Work order
Answer with a single number, the count of lines in the material below that contain the word "shape".

Supplied data
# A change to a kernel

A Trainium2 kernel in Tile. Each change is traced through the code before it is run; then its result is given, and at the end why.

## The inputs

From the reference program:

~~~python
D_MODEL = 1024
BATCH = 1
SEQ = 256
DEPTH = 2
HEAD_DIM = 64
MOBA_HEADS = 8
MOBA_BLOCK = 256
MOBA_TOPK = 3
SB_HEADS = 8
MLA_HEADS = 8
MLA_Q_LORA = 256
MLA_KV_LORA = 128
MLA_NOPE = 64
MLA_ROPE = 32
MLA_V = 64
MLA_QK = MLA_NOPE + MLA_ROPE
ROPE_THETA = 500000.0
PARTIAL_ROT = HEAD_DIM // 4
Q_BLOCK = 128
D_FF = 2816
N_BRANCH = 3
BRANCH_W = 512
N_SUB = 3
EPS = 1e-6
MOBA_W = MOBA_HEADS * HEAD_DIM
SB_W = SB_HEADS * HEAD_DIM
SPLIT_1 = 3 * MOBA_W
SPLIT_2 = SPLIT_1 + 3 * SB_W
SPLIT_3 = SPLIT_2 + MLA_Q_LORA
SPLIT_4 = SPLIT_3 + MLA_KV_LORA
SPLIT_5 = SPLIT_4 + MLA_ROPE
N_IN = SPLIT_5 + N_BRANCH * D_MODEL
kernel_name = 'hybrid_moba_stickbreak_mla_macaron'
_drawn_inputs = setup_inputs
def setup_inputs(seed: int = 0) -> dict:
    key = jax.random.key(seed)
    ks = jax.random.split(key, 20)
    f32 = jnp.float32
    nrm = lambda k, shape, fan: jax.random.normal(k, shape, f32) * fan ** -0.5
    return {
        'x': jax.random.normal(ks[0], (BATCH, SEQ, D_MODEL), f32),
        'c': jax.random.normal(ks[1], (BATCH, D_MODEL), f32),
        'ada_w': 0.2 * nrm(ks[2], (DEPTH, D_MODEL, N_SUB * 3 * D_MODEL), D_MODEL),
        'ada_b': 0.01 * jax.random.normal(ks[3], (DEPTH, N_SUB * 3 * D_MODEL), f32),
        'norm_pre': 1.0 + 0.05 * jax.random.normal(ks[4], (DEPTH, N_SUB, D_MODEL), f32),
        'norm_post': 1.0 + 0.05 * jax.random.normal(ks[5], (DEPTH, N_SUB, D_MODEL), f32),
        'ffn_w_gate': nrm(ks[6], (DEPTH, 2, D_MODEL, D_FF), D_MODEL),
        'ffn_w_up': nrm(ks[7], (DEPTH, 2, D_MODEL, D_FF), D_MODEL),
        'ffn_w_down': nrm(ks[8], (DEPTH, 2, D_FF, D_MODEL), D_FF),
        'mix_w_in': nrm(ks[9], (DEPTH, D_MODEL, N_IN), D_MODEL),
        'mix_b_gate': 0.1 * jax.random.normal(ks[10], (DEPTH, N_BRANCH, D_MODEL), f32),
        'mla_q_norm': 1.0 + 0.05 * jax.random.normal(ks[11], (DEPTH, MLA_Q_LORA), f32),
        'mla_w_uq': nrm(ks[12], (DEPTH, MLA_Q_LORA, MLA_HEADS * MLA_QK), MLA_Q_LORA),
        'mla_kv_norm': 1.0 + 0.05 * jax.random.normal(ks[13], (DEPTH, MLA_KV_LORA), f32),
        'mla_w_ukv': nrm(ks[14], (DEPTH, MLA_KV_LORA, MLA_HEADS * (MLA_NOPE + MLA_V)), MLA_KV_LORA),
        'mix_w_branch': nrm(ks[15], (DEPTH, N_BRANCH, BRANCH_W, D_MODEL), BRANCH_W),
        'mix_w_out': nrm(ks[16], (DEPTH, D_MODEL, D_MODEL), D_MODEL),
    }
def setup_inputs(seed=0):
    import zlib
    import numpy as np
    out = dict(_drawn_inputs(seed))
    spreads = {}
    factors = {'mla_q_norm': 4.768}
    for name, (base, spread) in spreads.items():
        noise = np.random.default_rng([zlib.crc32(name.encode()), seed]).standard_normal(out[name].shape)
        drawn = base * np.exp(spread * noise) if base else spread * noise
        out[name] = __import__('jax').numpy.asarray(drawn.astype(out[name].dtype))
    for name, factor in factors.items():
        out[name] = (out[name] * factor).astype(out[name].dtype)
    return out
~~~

Exercise response
2